EXERCISE GOAL> Gather every line below where "becomes" appears.

DATA TO EXAMINE>
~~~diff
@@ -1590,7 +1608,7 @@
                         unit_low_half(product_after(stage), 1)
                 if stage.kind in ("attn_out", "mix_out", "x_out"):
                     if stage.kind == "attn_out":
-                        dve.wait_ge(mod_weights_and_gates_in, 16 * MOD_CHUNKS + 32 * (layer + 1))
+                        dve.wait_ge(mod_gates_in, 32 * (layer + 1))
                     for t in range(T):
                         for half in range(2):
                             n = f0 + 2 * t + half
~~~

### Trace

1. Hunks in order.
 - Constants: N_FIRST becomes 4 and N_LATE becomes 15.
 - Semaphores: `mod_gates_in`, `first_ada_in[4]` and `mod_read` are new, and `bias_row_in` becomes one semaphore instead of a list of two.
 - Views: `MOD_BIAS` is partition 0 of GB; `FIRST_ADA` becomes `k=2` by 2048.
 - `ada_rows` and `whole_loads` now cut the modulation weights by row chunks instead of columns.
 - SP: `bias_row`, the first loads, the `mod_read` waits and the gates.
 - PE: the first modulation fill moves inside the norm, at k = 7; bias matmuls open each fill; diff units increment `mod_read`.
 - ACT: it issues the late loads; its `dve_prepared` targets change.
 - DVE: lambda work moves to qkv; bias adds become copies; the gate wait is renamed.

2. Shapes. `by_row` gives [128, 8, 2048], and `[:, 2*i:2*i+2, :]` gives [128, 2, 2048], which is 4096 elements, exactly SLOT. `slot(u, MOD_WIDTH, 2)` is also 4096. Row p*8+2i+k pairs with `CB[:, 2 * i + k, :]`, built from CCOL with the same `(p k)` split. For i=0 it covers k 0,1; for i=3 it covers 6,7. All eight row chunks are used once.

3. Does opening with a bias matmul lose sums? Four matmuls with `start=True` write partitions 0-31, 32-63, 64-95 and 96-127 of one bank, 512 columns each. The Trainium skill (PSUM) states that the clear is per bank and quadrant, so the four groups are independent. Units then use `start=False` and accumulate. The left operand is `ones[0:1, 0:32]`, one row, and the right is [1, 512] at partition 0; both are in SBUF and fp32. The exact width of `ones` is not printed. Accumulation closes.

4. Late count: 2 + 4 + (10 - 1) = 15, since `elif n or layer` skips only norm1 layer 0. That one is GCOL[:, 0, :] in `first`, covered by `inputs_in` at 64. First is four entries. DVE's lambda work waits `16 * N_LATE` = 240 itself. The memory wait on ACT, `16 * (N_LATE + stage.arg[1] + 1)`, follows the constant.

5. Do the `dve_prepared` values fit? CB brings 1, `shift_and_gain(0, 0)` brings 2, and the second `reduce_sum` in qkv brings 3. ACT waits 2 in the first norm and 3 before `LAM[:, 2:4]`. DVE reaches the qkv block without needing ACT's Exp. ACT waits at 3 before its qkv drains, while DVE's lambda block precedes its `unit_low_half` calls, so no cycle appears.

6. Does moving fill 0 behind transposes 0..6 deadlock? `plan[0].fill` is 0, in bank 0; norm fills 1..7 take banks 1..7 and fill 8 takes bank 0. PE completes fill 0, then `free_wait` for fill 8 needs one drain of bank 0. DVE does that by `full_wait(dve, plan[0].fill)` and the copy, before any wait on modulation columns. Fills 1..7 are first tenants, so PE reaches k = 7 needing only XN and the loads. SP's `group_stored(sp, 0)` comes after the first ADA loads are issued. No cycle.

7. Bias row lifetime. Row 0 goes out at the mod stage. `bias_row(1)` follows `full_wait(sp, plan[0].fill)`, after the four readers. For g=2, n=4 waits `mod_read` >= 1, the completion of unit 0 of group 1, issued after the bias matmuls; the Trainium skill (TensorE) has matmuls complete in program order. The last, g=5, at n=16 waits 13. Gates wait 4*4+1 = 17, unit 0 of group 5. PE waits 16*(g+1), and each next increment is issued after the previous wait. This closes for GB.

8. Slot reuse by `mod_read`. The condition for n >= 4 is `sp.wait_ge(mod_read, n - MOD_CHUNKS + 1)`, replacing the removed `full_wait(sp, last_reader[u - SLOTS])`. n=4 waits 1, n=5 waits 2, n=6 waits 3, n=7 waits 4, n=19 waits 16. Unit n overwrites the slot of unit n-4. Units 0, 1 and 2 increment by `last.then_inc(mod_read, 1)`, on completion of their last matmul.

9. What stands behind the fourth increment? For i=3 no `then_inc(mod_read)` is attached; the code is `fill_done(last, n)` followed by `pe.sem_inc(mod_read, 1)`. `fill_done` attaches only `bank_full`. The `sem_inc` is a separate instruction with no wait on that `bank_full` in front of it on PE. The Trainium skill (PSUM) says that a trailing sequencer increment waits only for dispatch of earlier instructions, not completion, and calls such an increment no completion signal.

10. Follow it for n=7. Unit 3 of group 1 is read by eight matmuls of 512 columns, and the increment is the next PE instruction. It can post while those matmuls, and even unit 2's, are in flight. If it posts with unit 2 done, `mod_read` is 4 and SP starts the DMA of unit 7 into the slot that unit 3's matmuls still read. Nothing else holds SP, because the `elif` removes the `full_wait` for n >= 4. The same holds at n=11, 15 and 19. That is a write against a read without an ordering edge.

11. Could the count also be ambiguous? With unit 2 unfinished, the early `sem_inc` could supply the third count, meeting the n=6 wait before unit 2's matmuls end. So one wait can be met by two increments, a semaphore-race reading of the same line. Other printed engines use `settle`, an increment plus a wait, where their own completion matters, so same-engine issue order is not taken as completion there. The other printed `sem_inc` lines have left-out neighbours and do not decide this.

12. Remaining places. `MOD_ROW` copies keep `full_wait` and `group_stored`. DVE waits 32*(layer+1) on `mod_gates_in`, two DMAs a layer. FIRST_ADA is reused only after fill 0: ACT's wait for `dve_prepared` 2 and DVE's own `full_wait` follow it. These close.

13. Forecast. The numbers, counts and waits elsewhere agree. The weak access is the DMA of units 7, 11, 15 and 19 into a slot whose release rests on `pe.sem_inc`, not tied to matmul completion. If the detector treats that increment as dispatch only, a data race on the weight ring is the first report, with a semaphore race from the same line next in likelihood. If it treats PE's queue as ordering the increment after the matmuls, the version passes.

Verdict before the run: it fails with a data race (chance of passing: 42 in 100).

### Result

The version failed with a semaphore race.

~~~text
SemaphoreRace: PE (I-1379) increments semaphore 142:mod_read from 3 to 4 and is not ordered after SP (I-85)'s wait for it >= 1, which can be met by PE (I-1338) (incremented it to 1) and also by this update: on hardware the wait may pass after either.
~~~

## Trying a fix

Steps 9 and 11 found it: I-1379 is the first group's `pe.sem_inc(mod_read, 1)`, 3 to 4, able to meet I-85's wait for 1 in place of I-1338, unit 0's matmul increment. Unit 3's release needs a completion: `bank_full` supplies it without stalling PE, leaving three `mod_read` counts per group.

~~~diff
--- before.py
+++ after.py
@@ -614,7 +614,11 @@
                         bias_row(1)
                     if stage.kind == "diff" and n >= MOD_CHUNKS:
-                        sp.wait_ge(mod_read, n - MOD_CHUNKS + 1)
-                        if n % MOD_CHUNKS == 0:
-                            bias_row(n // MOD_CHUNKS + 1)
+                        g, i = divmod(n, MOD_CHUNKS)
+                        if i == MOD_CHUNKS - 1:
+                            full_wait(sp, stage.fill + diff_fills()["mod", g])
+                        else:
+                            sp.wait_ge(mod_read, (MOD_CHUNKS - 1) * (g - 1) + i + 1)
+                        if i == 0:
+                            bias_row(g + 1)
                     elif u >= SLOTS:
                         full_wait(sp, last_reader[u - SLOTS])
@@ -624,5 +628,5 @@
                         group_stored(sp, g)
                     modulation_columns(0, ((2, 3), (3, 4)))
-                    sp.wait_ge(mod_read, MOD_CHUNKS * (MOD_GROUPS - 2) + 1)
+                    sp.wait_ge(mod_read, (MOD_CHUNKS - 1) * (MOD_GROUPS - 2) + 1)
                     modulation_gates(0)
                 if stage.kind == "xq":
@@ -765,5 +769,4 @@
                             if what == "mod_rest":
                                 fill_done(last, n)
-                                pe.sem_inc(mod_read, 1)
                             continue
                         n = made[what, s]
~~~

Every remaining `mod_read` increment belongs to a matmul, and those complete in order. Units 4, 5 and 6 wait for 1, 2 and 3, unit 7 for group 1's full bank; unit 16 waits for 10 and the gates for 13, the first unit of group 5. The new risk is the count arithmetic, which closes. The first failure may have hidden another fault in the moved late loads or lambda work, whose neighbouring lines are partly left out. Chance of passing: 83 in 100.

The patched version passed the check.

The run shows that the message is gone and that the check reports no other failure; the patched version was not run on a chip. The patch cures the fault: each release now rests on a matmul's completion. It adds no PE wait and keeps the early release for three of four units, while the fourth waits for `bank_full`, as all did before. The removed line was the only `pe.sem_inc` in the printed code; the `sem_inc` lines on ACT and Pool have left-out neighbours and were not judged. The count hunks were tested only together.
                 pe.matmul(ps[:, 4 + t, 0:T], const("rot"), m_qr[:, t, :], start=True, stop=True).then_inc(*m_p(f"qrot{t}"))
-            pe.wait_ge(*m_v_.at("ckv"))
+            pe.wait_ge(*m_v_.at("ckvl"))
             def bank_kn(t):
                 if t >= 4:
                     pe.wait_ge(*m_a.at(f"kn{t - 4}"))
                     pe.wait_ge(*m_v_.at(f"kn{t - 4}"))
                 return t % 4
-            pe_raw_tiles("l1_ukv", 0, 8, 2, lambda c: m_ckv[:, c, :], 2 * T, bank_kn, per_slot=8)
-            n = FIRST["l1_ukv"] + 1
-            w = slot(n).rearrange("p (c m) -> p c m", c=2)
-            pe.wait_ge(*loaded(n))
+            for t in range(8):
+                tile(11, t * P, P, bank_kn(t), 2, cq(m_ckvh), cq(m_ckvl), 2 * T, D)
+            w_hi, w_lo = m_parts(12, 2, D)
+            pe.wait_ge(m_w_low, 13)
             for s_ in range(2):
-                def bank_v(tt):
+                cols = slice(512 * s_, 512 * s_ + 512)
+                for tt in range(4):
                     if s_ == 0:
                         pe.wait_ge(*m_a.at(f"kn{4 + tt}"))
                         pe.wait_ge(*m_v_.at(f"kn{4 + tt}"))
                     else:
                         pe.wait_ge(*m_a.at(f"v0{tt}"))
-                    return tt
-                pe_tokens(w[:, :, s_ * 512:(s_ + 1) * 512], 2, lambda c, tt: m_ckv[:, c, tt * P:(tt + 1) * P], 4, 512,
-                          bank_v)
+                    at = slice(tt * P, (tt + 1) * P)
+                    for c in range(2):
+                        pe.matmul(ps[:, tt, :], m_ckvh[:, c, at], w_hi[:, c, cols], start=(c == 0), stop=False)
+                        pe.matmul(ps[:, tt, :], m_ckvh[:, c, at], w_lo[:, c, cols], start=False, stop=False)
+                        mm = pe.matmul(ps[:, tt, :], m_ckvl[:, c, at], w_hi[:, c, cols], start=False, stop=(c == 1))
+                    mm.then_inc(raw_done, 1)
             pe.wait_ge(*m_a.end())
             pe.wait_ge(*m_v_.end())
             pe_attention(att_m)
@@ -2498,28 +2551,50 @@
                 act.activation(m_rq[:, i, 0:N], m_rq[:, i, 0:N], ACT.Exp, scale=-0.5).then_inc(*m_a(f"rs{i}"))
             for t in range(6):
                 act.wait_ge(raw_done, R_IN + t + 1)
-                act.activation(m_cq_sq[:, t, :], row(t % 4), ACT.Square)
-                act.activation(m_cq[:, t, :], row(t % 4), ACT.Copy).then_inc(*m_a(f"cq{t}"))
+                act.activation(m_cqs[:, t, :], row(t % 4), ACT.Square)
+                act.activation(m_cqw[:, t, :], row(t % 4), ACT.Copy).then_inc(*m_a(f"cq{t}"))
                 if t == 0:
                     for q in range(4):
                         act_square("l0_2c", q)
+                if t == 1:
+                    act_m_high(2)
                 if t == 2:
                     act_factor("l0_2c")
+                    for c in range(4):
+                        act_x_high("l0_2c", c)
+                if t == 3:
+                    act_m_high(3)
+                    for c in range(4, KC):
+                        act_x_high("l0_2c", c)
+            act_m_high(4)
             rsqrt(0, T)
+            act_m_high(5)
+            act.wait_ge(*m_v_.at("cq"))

OUTPUT FOR THIS TASK>
 - Constants: N_FIRST becomes 4 and N_LATE becomes 15.
 - Semaphores: `mod_gates_in`, `first_ada_in[4]` and `mod_read` are new, and `bias_row_in` becomes one semaphore instead of a list of two.
 - Views: `MOD_BIAS` is partition 0 of GB; `FIRST_ADA` becomes `k=2` by 2048.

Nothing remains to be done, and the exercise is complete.